_TASK GOAL_
Take the data below and extract the lines from the one with "- At PE trip" to the one with "2. Views and", inclusive, exactly as written.

** Opening RECORDED DATA block **

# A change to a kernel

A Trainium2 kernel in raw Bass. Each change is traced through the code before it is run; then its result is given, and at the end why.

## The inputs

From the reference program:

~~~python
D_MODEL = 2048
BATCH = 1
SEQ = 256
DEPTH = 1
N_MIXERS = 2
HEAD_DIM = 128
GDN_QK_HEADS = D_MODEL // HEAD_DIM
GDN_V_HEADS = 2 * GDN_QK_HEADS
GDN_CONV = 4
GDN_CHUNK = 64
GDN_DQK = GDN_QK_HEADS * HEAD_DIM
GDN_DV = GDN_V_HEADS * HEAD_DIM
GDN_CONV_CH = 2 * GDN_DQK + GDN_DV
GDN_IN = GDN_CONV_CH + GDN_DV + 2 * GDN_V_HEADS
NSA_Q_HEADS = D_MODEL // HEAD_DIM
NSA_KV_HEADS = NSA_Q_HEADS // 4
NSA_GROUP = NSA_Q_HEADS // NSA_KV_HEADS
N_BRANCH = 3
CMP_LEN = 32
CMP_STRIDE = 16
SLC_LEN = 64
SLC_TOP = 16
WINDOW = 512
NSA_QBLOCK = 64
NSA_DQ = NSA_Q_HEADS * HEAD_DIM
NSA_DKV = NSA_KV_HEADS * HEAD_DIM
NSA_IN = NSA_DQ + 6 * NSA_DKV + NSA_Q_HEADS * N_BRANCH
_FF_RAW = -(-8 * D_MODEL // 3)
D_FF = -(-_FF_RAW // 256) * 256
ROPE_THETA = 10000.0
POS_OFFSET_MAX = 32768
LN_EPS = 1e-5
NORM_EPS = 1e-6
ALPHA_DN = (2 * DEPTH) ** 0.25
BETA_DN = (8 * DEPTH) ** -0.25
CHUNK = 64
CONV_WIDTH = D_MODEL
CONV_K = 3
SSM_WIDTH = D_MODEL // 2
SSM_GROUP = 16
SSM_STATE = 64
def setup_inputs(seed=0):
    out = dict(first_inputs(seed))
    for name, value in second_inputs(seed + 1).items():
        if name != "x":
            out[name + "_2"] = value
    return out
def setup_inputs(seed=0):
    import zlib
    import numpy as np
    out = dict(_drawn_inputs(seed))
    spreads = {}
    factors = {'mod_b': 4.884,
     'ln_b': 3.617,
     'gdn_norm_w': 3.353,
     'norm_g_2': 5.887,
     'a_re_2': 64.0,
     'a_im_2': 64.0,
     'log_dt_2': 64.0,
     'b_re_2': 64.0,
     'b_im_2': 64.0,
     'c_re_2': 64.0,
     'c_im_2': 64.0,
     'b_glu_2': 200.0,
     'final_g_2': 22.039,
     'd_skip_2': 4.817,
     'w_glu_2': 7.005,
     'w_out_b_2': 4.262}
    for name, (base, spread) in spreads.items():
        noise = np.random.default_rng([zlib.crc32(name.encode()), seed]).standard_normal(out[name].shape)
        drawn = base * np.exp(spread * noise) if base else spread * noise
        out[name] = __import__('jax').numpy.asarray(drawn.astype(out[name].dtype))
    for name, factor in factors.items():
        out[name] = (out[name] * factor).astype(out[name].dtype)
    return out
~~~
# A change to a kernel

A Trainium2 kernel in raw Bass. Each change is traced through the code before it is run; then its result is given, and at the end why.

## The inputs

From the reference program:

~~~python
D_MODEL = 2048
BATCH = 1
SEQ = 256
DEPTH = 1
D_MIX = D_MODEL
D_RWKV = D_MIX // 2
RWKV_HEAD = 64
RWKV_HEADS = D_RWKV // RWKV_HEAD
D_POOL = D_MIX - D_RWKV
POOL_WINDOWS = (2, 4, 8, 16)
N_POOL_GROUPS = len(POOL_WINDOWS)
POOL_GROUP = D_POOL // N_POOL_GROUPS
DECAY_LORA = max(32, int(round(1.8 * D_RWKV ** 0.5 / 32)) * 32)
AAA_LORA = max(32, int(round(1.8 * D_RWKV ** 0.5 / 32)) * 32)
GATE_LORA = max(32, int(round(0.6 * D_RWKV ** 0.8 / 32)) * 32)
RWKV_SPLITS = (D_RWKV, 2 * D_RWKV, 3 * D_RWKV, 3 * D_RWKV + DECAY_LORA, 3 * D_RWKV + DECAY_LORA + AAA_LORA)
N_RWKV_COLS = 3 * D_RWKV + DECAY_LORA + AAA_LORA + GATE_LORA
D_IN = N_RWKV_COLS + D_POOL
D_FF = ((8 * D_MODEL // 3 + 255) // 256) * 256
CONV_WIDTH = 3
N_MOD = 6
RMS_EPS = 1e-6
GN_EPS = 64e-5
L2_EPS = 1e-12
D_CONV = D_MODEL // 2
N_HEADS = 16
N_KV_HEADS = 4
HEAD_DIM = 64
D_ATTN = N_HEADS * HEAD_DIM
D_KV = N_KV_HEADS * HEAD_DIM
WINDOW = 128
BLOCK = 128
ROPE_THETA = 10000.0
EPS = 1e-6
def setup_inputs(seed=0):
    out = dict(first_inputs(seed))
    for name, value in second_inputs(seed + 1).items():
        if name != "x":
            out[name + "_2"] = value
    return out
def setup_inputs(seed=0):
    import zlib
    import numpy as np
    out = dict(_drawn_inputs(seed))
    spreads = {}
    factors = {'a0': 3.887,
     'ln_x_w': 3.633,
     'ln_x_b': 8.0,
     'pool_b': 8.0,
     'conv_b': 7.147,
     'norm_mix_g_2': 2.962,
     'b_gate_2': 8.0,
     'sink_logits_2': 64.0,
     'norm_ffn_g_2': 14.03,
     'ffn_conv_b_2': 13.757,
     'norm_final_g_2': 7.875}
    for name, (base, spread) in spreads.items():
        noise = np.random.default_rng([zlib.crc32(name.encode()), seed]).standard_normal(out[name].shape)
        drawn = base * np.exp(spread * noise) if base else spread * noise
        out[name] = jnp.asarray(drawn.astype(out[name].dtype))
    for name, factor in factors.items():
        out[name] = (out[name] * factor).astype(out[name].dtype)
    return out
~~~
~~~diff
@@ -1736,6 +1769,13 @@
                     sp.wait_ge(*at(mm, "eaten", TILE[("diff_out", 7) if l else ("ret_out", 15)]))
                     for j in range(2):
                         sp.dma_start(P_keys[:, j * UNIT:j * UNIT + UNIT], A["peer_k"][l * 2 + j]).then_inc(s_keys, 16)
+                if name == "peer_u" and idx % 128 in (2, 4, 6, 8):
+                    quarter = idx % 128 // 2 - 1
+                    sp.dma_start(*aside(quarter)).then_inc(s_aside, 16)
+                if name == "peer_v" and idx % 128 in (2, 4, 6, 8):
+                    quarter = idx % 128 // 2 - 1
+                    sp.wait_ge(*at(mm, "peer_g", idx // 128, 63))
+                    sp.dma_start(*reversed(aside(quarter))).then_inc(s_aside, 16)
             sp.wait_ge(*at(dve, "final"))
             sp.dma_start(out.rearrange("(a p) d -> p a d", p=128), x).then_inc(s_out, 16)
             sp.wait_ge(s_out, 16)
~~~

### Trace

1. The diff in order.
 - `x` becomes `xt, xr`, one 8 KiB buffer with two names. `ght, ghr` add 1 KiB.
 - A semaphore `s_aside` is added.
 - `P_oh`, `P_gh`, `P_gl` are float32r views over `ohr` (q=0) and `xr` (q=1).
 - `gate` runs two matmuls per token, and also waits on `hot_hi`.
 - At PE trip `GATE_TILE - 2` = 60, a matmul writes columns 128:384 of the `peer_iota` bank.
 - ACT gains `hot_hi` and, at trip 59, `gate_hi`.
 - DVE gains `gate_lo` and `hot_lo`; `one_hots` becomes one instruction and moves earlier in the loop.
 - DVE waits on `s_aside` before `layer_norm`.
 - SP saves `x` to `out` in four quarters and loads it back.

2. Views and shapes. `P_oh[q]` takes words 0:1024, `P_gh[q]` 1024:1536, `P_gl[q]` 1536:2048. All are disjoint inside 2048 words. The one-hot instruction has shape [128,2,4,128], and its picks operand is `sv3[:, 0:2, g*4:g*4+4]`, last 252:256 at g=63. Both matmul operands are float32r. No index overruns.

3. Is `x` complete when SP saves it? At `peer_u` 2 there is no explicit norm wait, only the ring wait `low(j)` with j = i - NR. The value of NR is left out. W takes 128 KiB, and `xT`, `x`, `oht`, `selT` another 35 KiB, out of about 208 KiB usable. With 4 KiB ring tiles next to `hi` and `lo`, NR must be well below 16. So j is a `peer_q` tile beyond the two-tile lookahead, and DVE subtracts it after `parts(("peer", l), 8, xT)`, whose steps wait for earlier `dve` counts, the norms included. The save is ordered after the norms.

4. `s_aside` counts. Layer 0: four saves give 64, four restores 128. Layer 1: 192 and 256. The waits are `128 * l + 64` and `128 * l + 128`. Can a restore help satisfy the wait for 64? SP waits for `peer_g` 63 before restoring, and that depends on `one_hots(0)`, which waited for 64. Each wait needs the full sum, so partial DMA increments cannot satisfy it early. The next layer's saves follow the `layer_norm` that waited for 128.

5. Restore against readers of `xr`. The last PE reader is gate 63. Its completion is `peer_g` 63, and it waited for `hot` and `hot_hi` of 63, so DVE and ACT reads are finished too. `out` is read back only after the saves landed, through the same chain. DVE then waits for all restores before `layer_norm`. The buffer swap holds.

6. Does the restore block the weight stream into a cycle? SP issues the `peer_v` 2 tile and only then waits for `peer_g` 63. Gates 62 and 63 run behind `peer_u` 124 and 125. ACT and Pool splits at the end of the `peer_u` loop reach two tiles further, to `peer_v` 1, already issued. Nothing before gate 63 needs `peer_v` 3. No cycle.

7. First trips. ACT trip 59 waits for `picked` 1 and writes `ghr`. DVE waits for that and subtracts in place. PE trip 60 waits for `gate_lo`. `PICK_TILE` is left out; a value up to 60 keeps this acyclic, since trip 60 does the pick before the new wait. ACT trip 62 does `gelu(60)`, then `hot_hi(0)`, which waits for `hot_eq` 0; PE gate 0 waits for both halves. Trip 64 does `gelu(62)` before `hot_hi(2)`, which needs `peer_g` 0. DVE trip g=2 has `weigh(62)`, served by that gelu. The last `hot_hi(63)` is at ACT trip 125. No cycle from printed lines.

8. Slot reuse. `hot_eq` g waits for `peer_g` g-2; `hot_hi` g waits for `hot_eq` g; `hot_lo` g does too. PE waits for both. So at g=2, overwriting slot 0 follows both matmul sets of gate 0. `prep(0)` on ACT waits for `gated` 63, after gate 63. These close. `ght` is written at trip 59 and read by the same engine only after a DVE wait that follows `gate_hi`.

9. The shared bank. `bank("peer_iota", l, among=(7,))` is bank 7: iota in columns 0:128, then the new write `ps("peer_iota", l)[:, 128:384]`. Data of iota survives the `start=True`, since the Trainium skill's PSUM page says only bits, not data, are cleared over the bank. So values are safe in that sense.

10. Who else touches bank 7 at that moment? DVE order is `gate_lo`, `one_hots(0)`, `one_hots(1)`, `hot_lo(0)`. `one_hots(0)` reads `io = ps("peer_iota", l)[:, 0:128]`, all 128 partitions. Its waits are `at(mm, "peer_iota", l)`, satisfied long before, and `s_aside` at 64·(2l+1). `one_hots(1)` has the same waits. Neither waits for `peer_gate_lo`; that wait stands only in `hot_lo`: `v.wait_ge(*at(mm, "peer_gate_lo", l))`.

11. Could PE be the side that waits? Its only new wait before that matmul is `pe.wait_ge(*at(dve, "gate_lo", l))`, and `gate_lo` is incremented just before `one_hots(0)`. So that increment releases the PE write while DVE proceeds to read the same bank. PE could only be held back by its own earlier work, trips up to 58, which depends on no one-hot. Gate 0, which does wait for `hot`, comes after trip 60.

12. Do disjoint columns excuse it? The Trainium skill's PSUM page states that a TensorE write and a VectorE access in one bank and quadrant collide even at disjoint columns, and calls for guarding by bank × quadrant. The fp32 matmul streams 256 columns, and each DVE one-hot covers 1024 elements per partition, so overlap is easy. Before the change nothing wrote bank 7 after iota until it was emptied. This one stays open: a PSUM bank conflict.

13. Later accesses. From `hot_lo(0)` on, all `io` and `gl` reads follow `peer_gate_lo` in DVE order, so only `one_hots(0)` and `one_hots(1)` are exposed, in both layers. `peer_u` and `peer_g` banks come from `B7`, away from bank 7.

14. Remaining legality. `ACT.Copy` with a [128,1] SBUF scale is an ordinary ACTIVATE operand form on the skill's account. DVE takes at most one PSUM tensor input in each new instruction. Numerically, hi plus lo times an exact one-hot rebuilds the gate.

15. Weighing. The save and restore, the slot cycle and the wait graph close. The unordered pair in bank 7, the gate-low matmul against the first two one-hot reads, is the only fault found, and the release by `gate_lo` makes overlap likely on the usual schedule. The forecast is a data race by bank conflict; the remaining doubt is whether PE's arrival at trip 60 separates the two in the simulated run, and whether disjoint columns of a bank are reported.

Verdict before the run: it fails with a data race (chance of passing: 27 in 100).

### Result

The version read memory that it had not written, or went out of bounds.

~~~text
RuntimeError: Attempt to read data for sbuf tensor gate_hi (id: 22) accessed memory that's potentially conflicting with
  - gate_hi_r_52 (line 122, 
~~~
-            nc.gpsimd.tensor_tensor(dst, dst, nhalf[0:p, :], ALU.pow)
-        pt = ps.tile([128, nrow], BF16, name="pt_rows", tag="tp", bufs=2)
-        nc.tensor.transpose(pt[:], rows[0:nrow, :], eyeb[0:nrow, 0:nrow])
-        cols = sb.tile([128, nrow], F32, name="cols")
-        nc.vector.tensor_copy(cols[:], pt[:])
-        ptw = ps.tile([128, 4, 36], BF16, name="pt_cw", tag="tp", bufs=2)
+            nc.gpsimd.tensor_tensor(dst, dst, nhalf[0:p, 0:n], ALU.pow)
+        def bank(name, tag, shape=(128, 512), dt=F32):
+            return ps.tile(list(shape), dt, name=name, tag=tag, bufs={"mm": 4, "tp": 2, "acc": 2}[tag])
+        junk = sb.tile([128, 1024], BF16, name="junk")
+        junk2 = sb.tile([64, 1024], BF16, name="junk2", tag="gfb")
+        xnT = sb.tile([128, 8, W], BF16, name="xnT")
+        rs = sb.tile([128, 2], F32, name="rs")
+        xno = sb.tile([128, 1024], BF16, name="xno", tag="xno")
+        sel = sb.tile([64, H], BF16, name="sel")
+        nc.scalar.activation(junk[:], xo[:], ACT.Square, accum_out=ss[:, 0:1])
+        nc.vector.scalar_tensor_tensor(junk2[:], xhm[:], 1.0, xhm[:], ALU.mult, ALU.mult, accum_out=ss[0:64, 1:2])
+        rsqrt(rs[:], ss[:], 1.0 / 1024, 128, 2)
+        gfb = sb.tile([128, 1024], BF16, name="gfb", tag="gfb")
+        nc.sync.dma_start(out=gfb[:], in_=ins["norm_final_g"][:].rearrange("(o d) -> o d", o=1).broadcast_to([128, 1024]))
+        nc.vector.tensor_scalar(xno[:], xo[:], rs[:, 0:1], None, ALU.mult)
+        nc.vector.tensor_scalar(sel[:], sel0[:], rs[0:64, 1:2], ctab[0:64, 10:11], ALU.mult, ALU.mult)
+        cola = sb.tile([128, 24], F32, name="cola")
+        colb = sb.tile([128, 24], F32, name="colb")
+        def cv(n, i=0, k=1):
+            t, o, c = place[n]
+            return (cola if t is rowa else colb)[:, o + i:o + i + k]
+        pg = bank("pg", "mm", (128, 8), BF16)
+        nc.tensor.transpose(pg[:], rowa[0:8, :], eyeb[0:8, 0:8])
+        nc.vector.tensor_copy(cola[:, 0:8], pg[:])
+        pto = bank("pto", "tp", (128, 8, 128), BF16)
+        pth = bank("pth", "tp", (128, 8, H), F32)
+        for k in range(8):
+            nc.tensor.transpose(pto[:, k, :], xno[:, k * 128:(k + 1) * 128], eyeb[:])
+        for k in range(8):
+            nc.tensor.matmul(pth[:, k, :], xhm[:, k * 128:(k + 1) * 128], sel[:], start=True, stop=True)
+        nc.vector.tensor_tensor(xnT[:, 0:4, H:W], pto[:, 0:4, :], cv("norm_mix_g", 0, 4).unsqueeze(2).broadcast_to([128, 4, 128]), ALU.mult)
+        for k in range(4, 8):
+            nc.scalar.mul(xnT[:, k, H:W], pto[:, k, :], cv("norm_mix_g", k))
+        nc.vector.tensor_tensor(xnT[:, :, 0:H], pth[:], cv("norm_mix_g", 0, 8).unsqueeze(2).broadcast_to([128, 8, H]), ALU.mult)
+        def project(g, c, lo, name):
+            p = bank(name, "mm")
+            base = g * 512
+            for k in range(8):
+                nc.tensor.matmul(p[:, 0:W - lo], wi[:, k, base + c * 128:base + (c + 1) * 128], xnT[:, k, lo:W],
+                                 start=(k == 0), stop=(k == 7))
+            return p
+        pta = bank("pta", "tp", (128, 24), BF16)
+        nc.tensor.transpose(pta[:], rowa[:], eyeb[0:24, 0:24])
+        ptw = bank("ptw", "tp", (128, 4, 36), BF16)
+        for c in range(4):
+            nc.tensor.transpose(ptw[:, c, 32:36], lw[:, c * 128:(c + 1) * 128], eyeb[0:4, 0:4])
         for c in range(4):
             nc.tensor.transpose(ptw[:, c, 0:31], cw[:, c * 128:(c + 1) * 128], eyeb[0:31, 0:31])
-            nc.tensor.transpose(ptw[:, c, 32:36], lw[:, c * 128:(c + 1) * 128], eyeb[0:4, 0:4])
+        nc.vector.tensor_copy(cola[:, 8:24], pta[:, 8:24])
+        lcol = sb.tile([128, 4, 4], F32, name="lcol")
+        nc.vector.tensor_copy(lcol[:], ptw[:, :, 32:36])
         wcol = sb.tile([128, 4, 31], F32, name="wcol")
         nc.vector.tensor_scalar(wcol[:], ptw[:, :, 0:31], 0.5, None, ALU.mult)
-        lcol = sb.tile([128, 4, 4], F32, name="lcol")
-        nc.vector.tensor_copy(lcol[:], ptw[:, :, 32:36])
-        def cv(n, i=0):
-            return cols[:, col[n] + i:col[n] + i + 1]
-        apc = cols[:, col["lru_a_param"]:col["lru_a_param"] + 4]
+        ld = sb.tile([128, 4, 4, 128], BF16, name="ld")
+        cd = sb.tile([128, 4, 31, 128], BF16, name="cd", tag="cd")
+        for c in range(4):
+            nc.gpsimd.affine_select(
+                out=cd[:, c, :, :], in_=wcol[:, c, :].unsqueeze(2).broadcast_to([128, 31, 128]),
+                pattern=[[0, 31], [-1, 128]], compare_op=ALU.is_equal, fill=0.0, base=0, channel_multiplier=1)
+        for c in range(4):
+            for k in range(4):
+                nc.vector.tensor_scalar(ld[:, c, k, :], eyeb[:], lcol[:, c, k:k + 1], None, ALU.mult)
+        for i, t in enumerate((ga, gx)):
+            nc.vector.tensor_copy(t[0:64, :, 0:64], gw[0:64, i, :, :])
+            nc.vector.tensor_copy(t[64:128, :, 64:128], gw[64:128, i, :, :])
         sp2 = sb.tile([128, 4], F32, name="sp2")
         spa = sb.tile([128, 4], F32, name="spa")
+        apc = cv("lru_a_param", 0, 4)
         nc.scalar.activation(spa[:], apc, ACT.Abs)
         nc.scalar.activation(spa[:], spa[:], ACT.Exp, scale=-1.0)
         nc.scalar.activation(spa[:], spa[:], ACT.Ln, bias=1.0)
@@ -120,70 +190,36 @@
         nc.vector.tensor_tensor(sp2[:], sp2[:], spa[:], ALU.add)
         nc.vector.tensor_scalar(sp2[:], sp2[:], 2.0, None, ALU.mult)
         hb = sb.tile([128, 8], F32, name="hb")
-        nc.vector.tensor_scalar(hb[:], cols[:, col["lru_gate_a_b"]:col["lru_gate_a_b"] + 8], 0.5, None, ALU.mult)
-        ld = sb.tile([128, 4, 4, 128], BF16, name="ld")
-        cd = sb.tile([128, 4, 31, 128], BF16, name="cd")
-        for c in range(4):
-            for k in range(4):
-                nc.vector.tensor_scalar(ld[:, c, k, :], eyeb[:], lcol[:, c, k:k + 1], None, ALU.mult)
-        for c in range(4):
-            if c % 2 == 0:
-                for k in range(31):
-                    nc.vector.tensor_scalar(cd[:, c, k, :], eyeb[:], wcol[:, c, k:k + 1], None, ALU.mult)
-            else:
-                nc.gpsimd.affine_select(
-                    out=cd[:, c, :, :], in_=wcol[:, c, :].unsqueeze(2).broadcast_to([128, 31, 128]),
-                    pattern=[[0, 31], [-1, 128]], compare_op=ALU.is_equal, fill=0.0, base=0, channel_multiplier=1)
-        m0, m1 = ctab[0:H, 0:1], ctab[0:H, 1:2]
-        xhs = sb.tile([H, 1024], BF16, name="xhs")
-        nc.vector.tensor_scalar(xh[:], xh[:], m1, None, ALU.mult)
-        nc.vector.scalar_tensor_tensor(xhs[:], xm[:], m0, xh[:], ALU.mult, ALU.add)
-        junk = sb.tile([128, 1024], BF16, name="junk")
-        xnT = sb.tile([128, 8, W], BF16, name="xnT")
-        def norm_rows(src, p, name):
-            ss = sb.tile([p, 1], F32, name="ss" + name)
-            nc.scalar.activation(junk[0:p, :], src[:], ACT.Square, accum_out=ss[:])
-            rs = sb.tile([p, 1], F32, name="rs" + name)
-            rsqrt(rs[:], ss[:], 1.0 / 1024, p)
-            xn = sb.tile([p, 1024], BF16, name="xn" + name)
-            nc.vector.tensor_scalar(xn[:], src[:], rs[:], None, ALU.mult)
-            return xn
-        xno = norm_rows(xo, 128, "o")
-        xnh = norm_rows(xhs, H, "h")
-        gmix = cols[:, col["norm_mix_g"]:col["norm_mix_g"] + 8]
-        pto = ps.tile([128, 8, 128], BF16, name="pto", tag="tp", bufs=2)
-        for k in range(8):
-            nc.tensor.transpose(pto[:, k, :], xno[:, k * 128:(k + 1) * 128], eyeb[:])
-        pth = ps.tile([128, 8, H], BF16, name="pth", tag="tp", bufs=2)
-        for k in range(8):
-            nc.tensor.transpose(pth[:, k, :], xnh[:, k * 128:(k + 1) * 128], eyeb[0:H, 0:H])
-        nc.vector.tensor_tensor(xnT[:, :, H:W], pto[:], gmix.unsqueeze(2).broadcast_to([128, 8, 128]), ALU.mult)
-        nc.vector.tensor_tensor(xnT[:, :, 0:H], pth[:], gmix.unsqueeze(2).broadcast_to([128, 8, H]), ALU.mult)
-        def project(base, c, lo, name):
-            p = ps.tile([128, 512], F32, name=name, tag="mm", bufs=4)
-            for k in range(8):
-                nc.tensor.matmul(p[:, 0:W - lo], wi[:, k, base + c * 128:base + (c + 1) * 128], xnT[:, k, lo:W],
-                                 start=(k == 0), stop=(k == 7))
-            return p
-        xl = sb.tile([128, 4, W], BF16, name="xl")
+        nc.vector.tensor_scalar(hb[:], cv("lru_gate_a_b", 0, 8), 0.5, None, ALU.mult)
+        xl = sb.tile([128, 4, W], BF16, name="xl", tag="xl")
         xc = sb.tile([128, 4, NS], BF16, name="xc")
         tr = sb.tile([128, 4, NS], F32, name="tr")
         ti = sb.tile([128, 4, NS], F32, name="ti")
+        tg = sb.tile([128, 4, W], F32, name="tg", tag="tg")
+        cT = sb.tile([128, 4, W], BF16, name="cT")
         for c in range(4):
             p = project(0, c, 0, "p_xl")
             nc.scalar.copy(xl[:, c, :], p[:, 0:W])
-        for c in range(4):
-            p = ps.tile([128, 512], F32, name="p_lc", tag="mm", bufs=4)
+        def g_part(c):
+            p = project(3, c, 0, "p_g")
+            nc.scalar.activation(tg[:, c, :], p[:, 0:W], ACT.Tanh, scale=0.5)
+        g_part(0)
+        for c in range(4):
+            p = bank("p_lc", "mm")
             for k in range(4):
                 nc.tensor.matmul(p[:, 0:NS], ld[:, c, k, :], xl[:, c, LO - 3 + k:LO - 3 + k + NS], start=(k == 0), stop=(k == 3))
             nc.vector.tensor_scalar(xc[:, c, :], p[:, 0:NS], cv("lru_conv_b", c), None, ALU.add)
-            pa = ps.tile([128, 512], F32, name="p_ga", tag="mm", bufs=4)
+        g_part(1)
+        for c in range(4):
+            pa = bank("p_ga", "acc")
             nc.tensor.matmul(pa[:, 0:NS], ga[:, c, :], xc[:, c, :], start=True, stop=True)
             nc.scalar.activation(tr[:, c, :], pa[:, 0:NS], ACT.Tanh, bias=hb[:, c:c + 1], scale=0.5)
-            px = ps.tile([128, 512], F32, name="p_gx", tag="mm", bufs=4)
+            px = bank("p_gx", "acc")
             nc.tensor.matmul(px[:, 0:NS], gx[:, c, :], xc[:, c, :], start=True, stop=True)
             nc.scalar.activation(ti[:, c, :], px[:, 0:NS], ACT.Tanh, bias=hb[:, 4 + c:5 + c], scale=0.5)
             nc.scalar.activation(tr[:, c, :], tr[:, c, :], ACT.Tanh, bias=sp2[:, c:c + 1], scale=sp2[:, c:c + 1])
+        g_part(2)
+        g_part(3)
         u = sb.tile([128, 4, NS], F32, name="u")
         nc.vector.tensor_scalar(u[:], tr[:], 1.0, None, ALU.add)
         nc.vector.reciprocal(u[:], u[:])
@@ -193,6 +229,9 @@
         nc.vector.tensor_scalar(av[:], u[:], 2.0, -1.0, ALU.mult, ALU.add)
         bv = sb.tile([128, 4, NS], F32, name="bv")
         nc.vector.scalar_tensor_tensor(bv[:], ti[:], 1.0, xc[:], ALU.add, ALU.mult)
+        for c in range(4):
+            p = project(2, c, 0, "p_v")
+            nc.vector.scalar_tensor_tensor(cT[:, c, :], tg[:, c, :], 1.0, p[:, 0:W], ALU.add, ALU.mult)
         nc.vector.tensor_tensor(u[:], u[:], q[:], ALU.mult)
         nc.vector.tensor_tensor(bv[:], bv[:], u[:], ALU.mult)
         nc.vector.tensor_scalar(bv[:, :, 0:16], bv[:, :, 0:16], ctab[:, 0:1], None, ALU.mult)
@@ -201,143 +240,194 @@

** Closing RECORDED DATA block **

_TASK ANSWER_
 - At PE trip `GATE_TILE - 2` = 60, a matmul writes columns 128:384 of the `peer_iota` bank.
 - ACT gains `hot_hi` and, at trip 59, `gate_hi`.
 - DVE gains `gate_lo` and `hot_lo`; `one_hots` becomes one instruction and moves earlier in the loop.
 - DVE waits on `s_aside` before `layer_norm`.
 - SP saves `x` to `out` in four quarters and loads it back.

2. Views and shapes. `P_oh[q]` takes words 0:1024, `P_gh[q]` 1024:1536, `P_gl[q]` 1536:2048. All are disjoint inside 2048 words. The one-hot instruction has shape [128,2,4,128], and its picks operand is `sv3[:, 0:2, g*4:g*4+4]`, last 252:256 at g=63. Both matmul operands are float32r. No index overruns.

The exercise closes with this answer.